#### Data excerpts ####

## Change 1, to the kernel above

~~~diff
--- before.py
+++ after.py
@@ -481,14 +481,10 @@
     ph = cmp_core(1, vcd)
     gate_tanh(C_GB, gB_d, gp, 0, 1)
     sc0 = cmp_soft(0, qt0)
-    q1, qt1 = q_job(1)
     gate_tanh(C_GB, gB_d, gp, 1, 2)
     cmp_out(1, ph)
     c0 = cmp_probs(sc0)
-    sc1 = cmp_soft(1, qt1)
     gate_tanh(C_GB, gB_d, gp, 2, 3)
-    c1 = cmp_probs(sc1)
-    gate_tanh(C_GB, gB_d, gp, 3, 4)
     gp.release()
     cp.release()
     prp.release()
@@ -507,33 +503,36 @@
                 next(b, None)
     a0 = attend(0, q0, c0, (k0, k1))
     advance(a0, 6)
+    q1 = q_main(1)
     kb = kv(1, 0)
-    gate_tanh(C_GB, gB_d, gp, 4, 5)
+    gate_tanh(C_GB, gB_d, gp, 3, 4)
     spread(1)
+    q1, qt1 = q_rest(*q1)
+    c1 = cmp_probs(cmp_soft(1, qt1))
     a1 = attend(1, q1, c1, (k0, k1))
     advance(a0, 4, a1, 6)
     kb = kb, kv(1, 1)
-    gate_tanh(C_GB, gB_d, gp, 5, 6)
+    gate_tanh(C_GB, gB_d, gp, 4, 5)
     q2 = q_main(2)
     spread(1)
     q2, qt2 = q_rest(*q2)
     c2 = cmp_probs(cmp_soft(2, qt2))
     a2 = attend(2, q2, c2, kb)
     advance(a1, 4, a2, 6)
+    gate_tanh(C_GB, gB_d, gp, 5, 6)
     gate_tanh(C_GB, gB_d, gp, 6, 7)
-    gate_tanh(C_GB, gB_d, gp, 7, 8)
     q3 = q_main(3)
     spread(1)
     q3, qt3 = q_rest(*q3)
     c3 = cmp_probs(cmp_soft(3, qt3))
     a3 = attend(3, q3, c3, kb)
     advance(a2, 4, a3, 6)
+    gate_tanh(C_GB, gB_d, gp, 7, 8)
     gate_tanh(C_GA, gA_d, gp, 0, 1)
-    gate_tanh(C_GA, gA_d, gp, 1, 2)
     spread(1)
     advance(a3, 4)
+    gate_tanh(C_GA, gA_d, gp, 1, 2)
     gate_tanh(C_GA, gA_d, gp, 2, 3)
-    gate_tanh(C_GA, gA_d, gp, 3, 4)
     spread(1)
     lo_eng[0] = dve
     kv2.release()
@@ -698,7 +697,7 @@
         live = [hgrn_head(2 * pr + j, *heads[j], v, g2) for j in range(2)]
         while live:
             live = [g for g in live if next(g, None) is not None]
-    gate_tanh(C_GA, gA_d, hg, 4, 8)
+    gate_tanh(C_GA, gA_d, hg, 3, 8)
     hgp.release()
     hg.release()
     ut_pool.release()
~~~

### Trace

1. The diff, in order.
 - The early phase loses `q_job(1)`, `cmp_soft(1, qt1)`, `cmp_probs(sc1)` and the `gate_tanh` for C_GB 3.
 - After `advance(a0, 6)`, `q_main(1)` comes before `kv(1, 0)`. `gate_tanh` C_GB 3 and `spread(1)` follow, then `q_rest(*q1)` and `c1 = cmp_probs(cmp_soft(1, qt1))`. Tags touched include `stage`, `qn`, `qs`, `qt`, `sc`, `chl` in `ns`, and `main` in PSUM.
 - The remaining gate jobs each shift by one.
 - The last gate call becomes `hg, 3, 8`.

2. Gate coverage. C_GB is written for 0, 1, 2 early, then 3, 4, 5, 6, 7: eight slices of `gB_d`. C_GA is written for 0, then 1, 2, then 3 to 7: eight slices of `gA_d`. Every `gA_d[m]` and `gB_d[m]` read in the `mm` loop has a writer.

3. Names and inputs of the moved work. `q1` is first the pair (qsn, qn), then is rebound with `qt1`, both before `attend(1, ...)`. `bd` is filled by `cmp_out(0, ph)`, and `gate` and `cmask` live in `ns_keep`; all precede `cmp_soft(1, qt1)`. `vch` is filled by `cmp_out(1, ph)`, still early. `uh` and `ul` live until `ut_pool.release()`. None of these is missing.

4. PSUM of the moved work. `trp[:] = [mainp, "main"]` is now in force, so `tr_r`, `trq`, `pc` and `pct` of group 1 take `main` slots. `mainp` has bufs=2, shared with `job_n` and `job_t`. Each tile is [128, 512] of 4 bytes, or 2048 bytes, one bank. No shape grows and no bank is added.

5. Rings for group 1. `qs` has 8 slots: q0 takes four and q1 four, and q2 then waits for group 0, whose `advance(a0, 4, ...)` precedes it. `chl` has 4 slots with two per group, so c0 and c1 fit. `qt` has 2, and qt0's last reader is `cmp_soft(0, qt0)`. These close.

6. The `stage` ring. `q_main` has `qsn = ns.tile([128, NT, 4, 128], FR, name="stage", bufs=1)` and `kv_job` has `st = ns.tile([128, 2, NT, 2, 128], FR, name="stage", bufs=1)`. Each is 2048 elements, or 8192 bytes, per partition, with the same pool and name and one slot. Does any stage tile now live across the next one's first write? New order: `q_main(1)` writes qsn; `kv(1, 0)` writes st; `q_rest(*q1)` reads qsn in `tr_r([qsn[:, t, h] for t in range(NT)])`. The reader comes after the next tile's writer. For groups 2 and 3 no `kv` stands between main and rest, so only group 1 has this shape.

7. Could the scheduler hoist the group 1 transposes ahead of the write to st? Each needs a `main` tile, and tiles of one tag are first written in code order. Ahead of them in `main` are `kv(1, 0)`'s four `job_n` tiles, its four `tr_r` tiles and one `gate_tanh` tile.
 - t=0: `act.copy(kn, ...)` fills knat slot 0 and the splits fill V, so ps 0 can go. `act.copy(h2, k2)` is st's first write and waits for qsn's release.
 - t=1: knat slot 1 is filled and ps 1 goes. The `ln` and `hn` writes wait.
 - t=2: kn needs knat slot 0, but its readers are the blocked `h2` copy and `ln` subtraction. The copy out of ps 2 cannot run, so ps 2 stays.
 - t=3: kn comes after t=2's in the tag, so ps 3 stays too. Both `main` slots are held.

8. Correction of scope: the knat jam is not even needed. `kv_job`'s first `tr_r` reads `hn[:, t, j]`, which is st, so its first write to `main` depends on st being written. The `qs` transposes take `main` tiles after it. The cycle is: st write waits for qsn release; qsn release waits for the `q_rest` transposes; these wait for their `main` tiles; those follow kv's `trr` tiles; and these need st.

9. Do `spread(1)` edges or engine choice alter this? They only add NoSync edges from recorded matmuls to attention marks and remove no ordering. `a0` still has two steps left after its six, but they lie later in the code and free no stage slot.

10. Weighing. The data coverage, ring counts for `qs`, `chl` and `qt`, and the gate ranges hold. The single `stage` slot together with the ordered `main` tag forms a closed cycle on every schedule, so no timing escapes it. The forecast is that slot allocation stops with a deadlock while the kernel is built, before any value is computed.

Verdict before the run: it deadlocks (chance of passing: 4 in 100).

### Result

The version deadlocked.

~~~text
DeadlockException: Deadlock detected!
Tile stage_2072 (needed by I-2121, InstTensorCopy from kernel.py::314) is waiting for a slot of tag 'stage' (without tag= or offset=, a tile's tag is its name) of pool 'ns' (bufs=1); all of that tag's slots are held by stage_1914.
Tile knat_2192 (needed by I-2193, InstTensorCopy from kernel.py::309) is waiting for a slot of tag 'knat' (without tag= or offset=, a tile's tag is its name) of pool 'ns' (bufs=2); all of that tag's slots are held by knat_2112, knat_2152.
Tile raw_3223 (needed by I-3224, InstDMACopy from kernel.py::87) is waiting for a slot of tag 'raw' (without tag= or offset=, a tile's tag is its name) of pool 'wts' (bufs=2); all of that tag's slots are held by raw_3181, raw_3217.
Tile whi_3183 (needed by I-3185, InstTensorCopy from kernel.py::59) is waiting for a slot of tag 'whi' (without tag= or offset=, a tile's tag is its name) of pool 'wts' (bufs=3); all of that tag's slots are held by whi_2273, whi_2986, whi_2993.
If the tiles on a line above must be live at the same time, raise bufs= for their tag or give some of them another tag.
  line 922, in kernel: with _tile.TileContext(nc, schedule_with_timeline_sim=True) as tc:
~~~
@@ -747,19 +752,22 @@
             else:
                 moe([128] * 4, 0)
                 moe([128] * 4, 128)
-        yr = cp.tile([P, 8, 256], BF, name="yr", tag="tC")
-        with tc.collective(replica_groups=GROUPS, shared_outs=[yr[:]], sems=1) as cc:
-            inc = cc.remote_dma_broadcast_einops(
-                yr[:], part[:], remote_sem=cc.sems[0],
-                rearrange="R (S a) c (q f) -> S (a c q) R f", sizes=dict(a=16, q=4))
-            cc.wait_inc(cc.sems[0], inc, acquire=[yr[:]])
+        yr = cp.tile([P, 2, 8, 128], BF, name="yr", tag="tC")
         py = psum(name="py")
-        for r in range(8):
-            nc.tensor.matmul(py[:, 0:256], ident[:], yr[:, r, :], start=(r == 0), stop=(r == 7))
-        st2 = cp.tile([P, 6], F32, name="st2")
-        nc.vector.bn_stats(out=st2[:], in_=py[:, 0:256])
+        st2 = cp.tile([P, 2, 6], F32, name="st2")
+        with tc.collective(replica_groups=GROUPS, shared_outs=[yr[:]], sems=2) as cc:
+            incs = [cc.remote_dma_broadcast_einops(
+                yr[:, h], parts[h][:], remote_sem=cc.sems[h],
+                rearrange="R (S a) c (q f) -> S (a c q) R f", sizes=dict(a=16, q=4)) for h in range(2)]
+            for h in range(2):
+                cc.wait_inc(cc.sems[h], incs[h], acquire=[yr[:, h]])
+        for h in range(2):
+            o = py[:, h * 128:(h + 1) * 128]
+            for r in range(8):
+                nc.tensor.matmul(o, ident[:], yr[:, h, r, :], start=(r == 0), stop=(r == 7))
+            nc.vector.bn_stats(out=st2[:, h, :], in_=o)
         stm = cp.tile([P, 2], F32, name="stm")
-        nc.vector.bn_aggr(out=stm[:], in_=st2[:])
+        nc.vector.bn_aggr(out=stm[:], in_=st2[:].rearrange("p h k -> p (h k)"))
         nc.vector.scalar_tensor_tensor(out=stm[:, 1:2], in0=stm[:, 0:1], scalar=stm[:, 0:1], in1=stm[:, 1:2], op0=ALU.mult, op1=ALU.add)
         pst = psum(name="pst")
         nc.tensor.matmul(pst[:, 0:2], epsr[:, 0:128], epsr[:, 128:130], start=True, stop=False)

####

The task
Above are the entries. Copy exactly the part that opens with the line containing "q2, qt2 = q_rest(*q2)" and closes with the line containing "- The last gate", and no more.

Answer to the exercise
     q2, qt2 = q_rest(*q2)
     c2 = cmp_probs(cmp_soft(2, qt2))
     a2 = attend(2, q2, c2, kb)
     advance(a1, 4, a2, 6)
+    gate_tanh(C_GB, gB_d, gp, 5, 6)
     gate_tanh(C_GB, gB_d, gp, 6, 7)
-    gate_tanh(C_GB, gB_d, gp, 7, 8)
     q3 = q_main(3)
     spread(1)
     q3, qt3 = q_rest(*q3)
     c3 = cmp_probs(cmp_soft(3, qt3))
     a3 = attend(3, q3, c3, kb)
     advance(a2, 4, a3, 6)
+    gate_tanh(C_GB, gB_d, gp, 7, 8)
     gate_tanh(C_GA, gA_d, gp, 0, 1)
-    gate_tanh(C_GA, gA_d, gp, 1, 2)
     spread(1)
     advance(a3, 4)
+    gate_tanh(C_GA, gA_d, gp, 1, 2)
     gate_tanh(C_GA, gA_d, gp, 2, 3)
-    gate_tanh(C_GA, gA_d, gp, 3, 4)
     spread(1)
     lo_eng[0] = dve
     kv2.release()
@@ -698,7 +697,7 @@
         live = [hgrn_head(2 * pr + j, *heads[j], v, g2) for j in range(2)]
         while live:
             live = [g for g in live if next(g, None) is not None]
-    gate_tanh(C_GA, gA_d, hg, 4, 8)
+    gate_tanh(C_GA, gA_d, hg, 3, 8)
     hgp.release()
     hg.release()
     ut_pool.release()
~~~

### Trace

1. The diff, in order.
 - The early phase loses `q_job(1)`, `cmp_soft(1, qt1)`, `cmp_probs(sc1)` and the `gate_tanh` for C_GB 3.
 - After `advance(a0, 6)`, `q_main(1)` comes before `kv(1, 0)`. `gate_tanh` C_GB 3 and `spread(1)` follow, then `q_rest(*q1)` and `c1 = cmp_probs(cmp_soft(1, qt1))`. Tags touched include `stage`, `qn`, `qs`, `qt`, `sc`, `chl` in `ns`, and `main` in PSUM.
 - The remaining gate jobs each shift by one.
 - The last gate call becomes `hg, 3, 8`.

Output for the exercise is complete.